--- EXERCISE REQUIREMENTS ---
Report the number of lines in the records below that hold "dtype", and leave out everything else.

--- DATA LISTING ---
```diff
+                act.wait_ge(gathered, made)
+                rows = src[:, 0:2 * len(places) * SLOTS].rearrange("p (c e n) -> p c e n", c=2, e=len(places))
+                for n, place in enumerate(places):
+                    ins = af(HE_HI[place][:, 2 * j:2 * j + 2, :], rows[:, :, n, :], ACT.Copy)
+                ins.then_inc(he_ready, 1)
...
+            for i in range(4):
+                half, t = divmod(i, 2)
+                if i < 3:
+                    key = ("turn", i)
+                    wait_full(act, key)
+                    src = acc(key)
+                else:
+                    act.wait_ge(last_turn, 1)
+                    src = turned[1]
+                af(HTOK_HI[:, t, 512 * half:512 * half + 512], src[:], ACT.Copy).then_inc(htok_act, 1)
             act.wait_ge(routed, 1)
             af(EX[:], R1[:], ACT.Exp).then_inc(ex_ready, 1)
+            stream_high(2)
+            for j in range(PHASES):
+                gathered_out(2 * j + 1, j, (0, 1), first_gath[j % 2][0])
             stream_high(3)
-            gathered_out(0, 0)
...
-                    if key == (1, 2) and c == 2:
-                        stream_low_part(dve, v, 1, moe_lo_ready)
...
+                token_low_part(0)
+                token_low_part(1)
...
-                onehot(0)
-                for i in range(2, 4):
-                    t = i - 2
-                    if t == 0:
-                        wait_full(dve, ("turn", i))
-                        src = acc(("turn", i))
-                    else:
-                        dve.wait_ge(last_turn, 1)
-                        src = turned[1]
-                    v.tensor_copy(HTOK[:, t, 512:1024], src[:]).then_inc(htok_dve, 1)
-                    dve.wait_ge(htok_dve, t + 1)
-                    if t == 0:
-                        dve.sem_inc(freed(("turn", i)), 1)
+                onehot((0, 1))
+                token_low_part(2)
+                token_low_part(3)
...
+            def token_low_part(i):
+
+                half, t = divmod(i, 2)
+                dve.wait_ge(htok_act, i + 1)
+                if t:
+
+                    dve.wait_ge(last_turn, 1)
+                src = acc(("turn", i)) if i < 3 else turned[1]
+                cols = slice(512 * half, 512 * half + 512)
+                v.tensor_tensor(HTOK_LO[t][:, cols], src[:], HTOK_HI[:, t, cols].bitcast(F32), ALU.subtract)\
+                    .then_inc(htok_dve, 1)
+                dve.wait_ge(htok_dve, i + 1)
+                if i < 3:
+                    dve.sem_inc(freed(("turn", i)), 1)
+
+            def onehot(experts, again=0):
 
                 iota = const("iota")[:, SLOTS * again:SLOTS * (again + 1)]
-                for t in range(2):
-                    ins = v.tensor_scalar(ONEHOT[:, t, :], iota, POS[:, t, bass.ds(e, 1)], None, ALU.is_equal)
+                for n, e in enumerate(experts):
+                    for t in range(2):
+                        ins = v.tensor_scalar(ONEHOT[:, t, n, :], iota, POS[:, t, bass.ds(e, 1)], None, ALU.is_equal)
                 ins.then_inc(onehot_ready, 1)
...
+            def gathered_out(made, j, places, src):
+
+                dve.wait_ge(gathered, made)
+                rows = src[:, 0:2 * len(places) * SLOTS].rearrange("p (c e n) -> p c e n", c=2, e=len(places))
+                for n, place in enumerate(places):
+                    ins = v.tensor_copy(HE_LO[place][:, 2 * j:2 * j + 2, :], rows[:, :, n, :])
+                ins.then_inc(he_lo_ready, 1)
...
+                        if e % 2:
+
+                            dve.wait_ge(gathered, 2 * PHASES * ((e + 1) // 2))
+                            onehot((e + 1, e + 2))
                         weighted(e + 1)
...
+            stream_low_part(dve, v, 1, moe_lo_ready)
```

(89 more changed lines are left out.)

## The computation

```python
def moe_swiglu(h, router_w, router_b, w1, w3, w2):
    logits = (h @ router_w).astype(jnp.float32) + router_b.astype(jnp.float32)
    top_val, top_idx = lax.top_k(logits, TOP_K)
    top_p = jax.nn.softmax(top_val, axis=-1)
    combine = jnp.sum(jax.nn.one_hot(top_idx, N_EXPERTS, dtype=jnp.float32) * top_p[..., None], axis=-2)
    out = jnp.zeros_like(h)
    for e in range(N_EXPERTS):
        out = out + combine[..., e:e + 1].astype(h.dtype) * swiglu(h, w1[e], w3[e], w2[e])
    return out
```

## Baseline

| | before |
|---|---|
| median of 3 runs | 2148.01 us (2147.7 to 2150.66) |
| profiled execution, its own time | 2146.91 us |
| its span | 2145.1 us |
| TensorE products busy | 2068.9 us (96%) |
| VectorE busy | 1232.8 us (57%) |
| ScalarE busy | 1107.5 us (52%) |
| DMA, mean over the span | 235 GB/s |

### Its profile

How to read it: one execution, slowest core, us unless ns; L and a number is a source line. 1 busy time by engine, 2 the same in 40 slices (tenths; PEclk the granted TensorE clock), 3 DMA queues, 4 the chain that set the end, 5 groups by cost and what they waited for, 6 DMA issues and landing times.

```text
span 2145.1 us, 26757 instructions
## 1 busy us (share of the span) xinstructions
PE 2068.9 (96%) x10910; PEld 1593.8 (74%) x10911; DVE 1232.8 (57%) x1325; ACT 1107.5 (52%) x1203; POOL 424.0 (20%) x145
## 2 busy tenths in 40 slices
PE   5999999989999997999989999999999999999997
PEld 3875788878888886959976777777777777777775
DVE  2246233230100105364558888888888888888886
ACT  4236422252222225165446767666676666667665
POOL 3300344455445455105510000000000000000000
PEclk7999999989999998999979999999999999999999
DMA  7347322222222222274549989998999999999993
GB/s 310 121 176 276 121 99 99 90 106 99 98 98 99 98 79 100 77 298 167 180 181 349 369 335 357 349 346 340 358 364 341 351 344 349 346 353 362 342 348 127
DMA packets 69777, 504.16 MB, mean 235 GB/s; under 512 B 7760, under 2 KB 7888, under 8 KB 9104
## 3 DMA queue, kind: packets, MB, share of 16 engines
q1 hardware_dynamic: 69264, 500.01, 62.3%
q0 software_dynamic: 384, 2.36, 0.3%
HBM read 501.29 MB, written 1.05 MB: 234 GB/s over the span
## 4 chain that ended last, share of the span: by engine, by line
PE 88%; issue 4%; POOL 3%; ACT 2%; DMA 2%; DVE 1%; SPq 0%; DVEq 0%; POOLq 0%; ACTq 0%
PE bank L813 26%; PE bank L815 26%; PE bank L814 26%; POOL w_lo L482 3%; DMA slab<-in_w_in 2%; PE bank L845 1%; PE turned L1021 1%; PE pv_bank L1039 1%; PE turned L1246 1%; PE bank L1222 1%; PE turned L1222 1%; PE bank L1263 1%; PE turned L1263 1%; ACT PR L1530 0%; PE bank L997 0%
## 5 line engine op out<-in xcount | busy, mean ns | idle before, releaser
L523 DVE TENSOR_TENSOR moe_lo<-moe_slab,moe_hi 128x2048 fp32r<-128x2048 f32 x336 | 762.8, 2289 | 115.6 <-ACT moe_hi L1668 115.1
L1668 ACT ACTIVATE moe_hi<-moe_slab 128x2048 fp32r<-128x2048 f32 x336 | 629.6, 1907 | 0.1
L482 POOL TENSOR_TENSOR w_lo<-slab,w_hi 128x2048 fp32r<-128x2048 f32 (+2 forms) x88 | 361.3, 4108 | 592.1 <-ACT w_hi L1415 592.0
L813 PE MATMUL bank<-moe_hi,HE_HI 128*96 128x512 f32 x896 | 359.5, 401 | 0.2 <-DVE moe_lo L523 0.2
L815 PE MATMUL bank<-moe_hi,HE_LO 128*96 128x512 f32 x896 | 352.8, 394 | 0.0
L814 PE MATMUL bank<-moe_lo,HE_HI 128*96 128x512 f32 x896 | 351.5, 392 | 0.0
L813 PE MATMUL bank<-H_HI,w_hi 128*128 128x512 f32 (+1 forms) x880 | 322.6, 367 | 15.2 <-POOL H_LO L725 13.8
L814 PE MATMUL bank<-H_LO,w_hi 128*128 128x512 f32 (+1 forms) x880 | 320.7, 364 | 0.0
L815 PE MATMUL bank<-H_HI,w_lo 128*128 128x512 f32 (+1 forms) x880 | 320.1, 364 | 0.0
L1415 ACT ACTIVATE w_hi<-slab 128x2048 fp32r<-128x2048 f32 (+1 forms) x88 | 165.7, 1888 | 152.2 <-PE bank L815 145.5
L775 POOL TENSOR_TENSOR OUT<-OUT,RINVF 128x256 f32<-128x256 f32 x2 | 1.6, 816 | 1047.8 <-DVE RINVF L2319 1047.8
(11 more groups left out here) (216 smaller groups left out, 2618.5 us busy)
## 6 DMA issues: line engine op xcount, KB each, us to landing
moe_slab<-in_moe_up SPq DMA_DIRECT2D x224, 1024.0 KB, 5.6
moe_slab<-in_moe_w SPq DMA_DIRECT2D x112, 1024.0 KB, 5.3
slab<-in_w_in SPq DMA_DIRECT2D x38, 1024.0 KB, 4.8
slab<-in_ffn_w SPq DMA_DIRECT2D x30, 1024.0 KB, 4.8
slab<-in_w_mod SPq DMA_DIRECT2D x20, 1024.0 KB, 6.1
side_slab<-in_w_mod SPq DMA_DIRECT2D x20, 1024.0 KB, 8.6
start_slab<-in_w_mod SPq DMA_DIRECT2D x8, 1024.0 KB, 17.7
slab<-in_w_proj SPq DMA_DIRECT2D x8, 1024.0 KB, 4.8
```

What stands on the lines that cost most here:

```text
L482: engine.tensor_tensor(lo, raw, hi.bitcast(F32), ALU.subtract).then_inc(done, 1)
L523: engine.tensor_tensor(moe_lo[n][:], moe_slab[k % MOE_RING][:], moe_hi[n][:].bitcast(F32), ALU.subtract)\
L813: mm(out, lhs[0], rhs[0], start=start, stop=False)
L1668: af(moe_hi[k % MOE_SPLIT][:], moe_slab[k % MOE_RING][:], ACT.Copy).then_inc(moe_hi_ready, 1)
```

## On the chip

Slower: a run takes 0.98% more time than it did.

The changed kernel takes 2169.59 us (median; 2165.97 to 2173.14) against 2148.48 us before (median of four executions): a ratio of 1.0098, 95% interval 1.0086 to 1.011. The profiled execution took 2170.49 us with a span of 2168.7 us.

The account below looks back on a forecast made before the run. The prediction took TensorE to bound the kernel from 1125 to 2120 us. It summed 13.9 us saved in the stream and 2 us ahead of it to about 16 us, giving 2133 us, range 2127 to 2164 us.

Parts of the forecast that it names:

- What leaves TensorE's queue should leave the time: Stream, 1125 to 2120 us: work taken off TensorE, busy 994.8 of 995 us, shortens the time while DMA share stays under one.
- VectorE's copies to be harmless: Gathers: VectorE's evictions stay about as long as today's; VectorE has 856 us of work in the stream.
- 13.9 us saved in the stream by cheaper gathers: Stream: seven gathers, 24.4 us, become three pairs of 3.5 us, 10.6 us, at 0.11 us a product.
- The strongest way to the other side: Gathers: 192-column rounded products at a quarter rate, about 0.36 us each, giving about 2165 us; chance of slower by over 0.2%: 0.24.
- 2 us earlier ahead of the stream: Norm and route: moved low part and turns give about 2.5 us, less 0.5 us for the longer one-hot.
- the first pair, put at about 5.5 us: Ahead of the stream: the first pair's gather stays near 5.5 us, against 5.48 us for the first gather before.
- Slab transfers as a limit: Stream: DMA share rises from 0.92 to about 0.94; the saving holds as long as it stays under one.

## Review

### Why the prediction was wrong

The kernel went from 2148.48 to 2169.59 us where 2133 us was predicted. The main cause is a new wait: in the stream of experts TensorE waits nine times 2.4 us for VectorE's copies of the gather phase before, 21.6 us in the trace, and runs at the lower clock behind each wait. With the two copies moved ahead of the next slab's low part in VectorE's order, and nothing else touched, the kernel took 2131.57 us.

--- SOLUTION ---
2